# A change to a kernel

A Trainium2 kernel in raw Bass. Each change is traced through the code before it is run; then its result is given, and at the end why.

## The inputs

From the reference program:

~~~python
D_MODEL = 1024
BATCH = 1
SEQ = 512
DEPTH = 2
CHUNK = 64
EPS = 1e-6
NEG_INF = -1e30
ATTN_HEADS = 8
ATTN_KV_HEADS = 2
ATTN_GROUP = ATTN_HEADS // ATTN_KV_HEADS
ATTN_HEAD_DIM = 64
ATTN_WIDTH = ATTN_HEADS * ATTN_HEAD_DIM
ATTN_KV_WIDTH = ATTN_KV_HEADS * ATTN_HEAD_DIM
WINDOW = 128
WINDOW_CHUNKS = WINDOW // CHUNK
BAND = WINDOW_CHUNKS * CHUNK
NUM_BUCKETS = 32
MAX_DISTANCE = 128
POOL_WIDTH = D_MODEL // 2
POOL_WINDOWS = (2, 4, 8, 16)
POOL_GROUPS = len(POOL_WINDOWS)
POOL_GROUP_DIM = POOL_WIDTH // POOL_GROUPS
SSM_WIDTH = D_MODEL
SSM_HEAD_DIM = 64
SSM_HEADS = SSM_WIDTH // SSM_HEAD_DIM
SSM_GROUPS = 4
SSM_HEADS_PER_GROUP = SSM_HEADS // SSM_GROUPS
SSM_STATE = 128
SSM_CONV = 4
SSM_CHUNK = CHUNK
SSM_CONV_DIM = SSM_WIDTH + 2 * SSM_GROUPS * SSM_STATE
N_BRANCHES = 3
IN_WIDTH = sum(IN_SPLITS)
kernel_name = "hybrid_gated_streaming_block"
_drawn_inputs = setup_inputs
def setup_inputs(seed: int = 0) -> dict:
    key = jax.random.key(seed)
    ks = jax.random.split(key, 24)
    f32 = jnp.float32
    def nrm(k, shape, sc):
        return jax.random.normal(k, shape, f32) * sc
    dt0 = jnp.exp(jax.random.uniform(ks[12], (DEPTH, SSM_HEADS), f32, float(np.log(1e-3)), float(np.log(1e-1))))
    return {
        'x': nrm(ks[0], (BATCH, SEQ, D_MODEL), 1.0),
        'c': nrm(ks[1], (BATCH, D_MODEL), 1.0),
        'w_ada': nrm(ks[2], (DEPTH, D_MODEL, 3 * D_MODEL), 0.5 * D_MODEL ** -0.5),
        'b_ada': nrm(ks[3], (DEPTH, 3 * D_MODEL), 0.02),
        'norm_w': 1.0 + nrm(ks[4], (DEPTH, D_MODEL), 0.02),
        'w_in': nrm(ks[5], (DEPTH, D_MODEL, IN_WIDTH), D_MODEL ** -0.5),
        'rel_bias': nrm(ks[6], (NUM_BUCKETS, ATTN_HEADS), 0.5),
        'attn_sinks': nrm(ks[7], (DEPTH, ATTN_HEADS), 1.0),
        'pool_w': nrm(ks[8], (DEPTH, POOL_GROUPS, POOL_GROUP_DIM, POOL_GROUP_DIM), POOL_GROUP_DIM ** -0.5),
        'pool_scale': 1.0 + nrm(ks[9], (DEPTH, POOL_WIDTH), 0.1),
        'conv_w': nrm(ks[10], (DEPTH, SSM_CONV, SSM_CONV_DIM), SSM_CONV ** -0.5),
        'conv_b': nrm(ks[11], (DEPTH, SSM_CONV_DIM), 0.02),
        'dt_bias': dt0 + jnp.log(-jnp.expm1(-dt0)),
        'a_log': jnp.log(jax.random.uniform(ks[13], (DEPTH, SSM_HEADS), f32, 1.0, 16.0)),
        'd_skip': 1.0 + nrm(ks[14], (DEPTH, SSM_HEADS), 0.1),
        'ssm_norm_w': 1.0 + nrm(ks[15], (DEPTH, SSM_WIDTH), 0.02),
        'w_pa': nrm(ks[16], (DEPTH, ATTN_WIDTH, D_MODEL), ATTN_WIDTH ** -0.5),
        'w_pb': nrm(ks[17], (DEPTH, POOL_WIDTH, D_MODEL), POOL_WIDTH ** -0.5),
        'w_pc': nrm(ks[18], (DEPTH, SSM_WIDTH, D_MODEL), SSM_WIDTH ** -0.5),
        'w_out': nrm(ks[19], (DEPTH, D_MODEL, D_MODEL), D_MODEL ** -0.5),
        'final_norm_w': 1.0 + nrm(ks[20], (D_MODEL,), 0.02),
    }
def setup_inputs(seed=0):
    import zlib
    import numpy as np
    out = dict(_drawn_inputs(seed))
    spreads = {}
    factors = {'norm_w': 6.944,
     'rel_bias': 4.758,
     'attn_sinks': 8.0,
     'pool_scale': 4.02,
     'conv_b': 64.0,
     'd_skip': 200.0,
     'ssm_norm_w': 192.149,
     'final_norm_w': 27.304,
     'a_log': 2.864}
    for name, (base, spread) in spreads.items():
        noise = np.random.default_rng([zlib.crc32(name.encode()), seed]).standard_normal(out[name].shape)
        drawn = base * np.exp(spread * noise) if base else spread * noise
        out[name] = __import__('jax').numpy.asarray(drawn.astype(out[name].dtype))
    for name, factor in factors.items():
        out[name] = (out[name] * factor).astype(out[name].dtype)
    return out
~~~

================================

# [What you will do]
Each entry above must be repeated exactly, with nothing dropped.

# [Worked solution]
# A change to a kernel

A Trainium2 kernel in raw Bass. Each change is traced through the code before it is run; then its result is given, and at the end why.

## The inputs

From the reference program:

~~~python
D_MODEL = 1024
BATCH = 1
SEQ = 512
DEPTH = 2
CHUNK = 64
EPS = 1e-6
NEG_INF = -1e30
ATTN_HEADS = 8
ATTN_KV_HEADS = 2
ATTN_GROUP = ATTN_HEADS // ATTN_KV_HEADS
ATTN_HEAD_DIM = 64
ATTN_WIDTH = ATTN_HEADS * ATTN_HEAD_DIM
ATTN_KV_WIDTH = ATTN_KV_HEADS * ATTN_HEAD_DIM
WINDOW = 128
WINDOW_CHUNKS = WINDOW // CHUNK
BAND = WINDOW_CHUNKS * CHUNK
NUM_BUCKETS = 32
MAX_DISTANCE = 128
POOL_WIDTH = D_MODEL // 2
POOL_WINDOWS = (2, 4, 8, 16)
POOL_GROUPS = len(POOL_WINDOWS)
POOL_GROUP_DIM = POOL_WIDTH // POOL_GROUPS
SSM_WIDTH = D_MODEL
SSM_HEAD_DIM = 64
SSM_HEADS = SSM_WIDTH // SSM_HEAD_DIM
SSM_GROUPS = 4
SSM_HEADS_PER_GROUP = SSM_HEADS // SSM_GROUPS
SSM_STATE = 128
SSM_CONV = 4
SSM_CHUNK = CHUNK
SSM_CONV_DIM = SSM_WIDTH + 2 * SSM_GROUPS * SSM_STATE
N_BRANCHES = 3
IN_WIDTH = sum(IN_SPLITS)
kernel_name = "hybrid_gated_streaming_block"
_drawn_inputs = setup_inputs
def setup_inputs(seed: int = 0) -> dict:
    key = jax.random.key(seed)
    ks = jax.random.split(key, 24)
    f32 = jnp.float32
    def nrm(k, shape, sc):
        return jax.random.normal(k, shape, f32) * sc
    dt0 = jnp.exp(jax.random.uniform(ks[12], (DEPTH, SSM_HEADS), f32, float(np.log(1e-3)), float(np.log(1e-1))))
    return {
        'x': nrm(ks[0], (BATCH, SEQ, D_MODEL), 1.0),
        'c': nrm(ks[1], (BATCH, D_MODEL), 1.0),
        'w_ada': nrm(ks[2], (DEPTH, D_MODEL, 3 * D_MODEL), 0.5 * D_MODEL ** -0.5),
        'b_ada': nrm(ks[3], (DEPTH, 3 * D_MODEL), 0.02),
        'norm_w': 1.0 + nrm(ks[4], (DEPTH, D_MODEL), 0.02),
        'w_in': nrm(ks[5], (DEPTH, D_MODEL, IN_WIDTH), D_MODEL ** -0.5),
        'rel_bias': nrm(ks[6], (NUM_BUCKETS, ATTN_HEADS), 0.5),
        'attn_sinks': nrm(ks[7], (DEPTH, ATTN_HEADS), 1.0),
        'pool_w': nrm(ks[8], (DEPTH, POOL_GROUPS, POOL_GROUP_DIM, POOL_GROUP_DIM), POOL_GROUP_DIM ** -0.5),
        'pool_scale': 1.0 + nrm(ks[9], (DEPTH, POOL_WIDTH), 0.1),
        'conv_w': nrm(ks[10], (DEPTH, SSM_CONV, SSM_CONV_DIM), SSM_CONV ** -0.5),
        'conv_b': nrm(ks[11], (DEPTH, SSM_CONV_DIM), 0.02),
        'dt_bias': dt0 + jnp.log(-jnp.expm1(-dt0)),
        'a_log': jnp.log(jax.random.uniform(ks[13], (DEPTH, SSM_HEADS), f32, 1.0, 16.0)),
        'd_skip': 1.0 + nrm(ks[14], (DEPTH, SSM_HEADS), 0.1),
        'ssm_norm_w': 1.0 + nrm(ks[15], (DEPTH, SSM_WIDTH), 0.02),
        'w_pa': nrm(ks[16], (DEPTH, ATTN_WIDTH, D_MODEL), ATTN_WIDTH ** -0.5),
        'w_pb': nrm(ks[17], (DEPTH, POOL_WIDTH, D_MODEL), POOL_WIDTH ** -0.5),
        'w_pc': nrm(ks[18], (DEPTH, SSM_WIDTH, D_MODEL), SSM_WIDTH ** -0.5),
        'w_out': nrm(ks[19], (DEPTH, D_MODEL, D_MODEL), D_MODEL ** -0.5),
        'final_norm_w': 1.0 + nrm(ks[20], (D_MODEL,), 0.02),
    }
def setup_inputs(seed=0):
    import zlib
    import numpy as np
    out = dict(_drawn_inputs(seed))
    spreads = {}
    factors = {'norm_w': 6.944,
     'rel_bias': 4.758,
     'attn_sinks': 8.0,
     'pool_scale': 4.02,
     'conv_b': 64.0,
     'd_skip': 200.0,
     'ssm_norm_w': 192.149,
     'final_norm_w': 27.304,
     'a_log': 2.864}
    for name, (base, spread) in spreads.items():
        noise = np.random.default_rng([zlib.crc32(name.encode()), seed]).standard_normal(out[name].shape)
        drawn = base * np.exp(spread * noise) if base else spread * noise
        out[name] = __import__('jax').numpy.asarray(drawn.astype(out[name].dtype))
    for name, factor in factors.items():
        out[name] = (out[name] * factor).astype(out[name].dtype)
    return out
~~~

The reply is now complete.